Using the records below, write out again exactly the lines that begin at the line containing "7. Modulation tables." and end at the line containing "11. Same-engine DVE", and no other lines.
^^^^^^^^
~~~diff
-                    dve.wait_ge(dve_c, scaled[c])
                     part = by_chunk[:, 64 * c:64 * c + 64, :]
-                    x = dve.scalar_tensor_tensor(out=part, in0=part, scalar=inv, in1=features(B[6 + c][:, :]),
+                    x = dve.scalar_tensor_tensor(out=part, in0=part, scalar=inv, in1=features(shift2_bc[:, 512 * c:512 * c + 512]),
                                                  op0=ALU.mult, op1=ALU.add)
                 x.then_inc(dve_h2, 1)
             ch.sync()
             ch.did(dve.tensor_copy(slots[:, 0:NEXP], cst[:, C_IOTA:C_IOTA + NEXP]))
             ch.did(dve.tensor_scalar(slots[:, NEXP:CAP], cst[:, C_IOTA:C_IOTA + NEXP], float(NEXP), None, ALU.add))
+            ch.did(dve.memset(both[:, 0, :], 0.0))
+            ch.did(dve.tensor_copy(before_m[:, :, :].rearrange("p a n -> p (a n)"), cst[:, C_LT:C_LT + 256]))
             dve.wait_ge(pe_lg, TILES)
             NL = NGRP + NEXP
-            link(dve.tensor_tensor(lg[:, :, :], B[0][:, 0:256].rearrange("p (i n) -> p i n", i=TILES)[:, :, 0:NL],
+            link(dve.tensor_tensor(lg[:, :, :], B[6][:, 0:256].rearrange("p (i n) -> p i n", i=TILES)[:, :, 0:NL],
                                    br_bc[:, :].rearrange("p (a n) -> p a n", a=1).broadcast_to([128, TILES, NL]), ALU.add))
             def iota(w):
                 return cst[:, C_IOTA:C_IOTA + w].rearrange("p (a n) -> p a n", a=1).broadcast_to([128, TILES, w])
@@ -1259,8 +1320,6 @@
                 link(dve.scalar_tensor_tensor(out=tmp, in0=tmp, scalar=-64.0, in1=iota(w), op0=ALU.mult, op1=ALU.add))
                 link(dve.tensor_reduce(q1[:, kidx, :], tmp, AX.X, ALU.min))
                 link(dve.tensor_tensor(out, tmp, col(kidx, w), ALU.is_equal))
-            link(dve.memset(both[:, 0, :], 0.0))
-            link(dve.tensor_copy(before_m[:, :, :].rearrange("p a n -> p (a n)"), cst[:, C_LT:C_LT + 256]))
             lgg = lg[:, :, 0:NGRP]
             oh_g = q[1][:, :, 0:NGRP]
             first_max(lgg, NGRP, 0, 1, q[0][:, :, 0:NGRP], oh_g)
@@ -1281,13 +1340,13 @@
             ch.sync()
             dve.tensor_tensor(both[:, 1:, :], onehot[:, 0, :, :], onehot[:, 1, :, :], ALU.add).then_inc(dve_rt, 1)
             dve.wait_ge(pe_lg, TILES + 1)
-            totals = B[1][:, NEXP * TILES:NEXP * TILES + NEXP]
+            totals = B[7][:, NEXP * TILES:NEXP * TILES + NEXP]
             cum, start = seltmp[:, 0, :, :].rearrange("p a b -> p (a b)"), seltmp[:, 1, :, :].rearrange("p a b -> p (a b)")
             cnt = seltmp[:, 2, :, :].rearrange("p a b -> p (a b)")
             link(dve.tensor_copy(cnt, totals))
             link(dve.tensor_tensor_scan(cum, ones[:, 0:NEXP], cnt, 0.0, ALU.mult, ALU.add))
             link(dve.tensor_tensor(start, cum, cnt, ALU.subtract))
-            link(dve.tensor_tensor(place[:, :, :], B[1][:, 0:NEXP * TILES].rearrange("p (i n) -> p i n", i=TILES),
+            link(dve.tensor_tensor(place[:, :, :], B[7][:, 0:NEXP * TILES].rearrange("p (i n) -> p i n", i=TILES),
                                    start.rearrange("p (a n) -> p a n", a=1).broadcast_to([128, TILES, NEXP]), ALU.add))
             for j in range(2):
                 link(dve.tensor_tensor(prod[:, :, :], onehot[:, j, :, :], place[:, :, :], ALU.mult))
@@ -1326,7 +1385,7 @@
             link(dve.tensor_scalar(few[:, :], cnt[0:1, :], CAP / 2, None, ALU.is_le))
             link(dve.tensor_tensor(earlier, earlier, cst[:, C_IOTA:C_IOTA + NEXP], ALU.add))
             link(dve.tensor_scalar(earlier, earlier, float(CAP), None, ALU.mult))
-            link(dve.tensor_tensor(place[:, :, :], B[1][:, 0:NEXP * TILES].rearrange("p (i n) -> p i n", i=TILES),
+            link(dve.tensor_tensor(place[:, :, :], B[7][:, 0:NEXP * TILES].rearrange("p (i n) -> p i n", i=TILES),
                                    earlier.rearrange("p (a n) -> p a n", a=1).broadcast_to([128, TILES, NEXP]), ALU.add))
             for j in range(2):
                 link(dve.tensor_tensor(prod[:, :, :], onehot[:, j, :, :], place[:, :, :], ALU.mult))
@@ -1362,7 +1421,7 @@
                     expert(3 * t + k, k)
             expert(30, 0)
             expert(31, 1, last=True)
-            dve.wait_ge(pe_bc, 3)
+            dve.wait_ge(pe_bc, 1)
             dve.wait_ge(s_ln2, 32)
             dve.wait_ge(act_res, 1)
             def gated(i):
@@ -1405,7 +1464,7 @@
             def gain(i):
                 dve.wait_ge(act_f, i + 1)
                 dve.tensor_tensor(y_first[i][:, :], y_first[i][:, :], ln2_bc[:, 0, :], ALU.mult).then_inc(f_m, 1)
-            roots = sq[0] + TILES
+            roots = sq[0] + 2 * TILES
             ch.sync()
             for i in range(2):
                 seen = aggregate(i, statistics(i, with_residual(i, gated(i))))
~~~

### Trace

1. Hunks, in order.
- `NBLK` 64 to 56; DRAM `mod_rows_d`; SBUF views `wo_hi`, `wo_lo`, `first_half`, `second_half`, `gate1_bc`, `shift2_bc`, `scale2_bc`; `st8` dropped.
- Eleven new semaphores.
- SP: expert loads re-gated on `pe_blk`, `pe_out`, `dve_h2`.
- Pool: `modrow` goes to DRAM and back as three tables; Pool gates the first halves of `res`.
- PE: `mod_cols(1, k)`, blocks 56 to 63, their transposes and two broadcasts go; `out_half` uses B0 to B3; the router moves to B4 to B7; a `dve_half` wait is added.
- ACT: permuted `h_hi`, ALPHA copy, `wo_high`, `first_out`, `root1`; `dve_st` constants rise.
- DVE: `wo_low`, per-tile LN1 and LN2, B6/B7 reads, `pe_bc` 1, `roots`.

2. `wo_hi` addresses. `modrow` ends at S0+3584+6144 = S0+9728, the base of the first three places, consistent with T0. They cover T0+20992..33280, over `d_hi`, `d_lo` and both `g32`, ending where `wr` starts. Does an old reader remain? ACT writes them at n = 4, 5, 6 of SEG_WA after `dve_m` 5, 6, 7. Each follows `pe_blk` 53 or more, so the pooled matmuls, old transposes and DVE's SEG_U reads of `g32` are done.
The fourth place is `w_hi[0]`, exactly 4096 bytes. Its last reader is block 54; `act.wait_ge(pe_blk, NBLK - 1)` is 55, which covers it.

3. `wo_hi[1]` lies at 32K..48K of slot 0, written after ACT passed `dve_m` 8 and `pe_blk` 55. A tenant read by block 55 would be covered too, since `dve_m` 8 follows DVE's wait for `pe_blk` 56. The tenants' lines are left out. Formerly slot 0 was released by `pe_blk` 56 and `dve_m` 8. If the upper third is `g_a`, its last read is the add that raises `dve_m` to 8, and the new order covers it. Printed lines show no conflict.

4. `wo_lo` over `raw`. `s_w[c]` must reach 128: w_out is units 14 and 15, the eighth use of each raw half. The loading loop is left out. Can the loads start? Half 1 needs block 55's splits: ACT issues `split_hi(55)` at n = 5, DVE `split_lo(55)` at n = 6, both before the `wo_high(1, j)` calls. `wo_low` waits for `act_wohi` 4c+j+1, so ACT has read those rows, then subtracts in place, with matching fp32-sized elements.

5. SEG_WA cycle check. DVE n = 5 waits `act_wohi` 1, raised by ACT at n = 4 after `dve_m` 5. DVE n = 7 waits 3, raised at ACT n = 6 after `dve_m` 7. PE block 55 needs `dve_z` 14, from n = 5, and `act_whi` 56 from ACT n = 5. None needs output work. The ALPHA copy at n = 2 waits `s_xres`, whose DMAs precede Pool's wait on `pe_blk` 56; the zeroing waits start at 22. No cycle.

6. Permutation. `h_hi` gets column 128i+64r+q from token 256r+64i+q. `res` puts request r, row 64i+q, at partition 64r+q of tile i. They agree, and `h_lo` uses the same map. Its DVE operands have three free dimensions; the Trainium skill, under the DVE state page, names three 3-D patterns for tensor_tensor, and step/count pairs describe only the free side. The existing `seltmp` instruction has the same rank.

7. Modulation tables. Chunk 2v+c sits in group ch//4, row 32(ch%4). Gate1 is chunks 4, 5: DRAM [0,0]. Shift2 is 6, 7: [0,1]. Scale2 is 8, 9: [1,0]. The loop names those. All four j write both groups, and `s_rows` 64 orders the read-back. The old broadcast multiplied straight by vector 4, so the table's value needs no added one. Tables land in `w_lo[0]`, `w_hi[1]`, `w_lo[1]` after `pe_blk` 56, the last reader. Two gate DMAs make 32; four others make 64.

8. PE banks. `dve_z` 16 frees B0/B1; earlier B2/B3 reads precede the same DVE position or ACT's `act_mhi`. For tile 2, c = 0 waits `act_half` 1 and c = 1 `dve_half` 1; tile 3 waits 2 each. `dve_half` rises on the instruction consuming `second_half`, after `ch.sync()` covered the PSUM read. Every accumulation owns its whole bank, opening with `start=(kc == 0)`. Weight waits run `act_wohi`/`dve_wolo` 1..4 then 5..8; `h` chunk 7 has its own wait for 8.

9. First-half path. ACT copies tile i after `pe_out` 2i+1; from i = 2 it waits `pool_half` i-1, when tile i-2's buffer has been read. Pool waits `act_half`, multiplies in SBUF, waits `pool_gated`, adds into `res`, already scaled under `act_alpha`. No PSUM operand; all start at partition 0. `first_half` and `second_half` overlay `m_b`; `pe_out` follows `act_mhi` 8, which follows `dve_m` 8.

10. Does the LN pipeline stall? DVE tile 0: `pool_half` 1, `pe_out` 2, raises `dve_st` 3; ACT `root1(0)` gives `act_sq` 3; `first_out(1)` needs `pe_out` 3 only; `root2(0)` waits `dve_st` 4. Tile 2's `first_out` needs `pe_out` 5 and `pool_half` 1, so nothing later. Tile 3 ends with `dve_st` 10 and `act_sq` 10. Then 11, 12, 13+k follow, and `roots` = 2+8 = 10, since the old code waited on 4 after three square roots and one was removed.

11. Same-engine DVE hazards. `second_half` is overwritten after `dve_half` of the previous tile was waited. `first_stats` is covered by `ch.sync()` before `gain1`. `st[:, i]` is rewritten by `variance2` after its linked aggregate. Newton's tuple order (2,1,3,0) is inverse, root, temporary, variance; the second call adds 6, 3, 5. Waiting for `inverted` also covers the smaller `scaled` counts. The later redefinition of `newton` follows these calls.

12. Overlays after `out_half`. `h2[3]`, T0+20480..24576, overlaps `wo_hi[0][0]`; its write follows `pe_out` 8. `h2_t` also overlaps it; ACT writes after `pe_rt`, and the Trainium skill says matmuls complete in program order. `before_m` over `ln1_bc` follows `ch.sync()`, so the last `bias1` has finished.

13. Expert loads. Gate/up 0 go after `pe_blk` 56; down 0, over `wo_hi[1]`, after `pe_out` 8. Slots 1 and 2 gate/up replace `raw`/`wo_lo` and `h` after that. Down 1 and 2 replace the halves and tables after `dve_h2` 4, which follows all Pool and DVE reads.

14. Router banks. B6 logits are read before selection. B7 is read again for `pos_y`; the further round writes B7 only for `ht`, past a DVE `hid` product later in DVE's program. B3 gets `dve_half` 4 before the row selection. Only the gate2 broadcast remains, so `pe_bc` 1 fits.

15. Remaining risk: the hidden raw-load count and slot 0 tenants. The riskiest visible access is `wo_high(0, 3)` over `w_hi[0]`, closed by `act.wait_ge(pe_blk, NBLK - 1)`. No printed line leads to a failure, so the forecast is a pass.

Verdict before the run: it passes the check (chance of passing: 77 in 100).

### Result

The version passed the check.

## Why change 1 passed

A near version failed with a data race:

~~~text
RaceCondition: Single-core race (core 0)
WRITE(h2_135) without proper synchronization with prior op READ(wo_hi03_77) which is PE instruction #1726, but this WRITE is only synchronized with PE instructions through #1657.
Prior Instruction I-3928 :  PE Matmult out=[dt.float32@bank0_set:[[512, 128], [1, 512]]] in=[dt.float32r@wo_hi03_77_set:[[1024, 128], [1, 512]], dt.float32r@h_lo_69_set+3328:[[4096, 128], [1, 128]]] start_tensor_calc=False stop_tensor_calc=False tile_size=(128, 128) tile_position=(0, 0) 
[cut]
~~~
^^^^^^^^
REPLY TO THE EXERCISE:
7. Modulation tables. Chunk 2v+c sits in group ch//4, row 32(ch%4). Gate1 is chunks 4, 5: DRAM [0,0]. Shift2 is 6, 7: [0,1]. Scale2 is 8, 9: [1,0]. The loop names those. All four j write both groups, and `s_rows` 64 orders the read-back. The old broadcast multiplied straight by vector 4, so the table's value needs no added one. Tables land in `w_lo[0]`, `w_hi[1]`, `w_lo[1]` after `pe_blk` 56, the last reader. Two gate DMAs make 32; four others make 64.

8. PE banks. `dve_z` 16 frees B0/B1; earlier B2/B3 reads precede the same DVE position or ACT's `act_mhi`. For tile 2, c = 0 waits `act_half` 1 and c = 1 `dve_half` 1; tile 3 waits 2 each. `dve_half` rises on the instruction consuming `second_half`, after `ch.sync()` covered the PSUM read. Every accumulation owns its whole bank, opening with `start=(kc == 0)`. Weight waits run `act_wohi`/`dve_wolo` 1..4 then 5..8; `h` chunk 7 has its own wait for 8.

9. First-half path. ACT copies tile i after `pe_out` 2i+1; from i = 2 it waits `pool_half` i-1, when tile i-2's buffer has been read. Pool waits `act_half`, multiplies in SBUF, waits `pool_gated`, adds into `res`, already scaled under `act_alpha`. No PSUM operand; all start at partition 0. `first_half` and `second_half` overlay `m_b`; `pe_out` follows `act_mhi` 8, which follows `dve_m` 8.

10. Does the LN pipeline stall? DVE tile 0: `pool_half` 1, `pe_out` 2, raises `dve_st` 3; ACT `root1(0)` gives `act_sq` 3; `first_out(1)` needs `pe_out` 3 only; `root2(0)` waits `dve_st` 4. Tile 2's `first_out` needs `pe_out` 5 and `pool_half` 1, so nothing later. Tile 3 ends with `dve_st` 10 and `act_sq` 10. Then 11, 12, 13+k follow, and `roots` = 2+8 = 10, since the old code waited on 4 after three square roots and one was removed.

11. Same-engine DVE hazards. `second_half` is overwritten after `dve_half` of the previous tile was waited. `first_stats` is covered by `ch.sync()` before `gain1`. `st[:, i]` is rewritten by `variance2` after its linked aggregate. Newton's tuple order (2,1,3,0) is inverse, root, temporary, variance; the second call adds 6, 3, 5. Waiting for `inverted` also covers the smaller `scaled` counts. The later redefinition of `newton` follows these calls.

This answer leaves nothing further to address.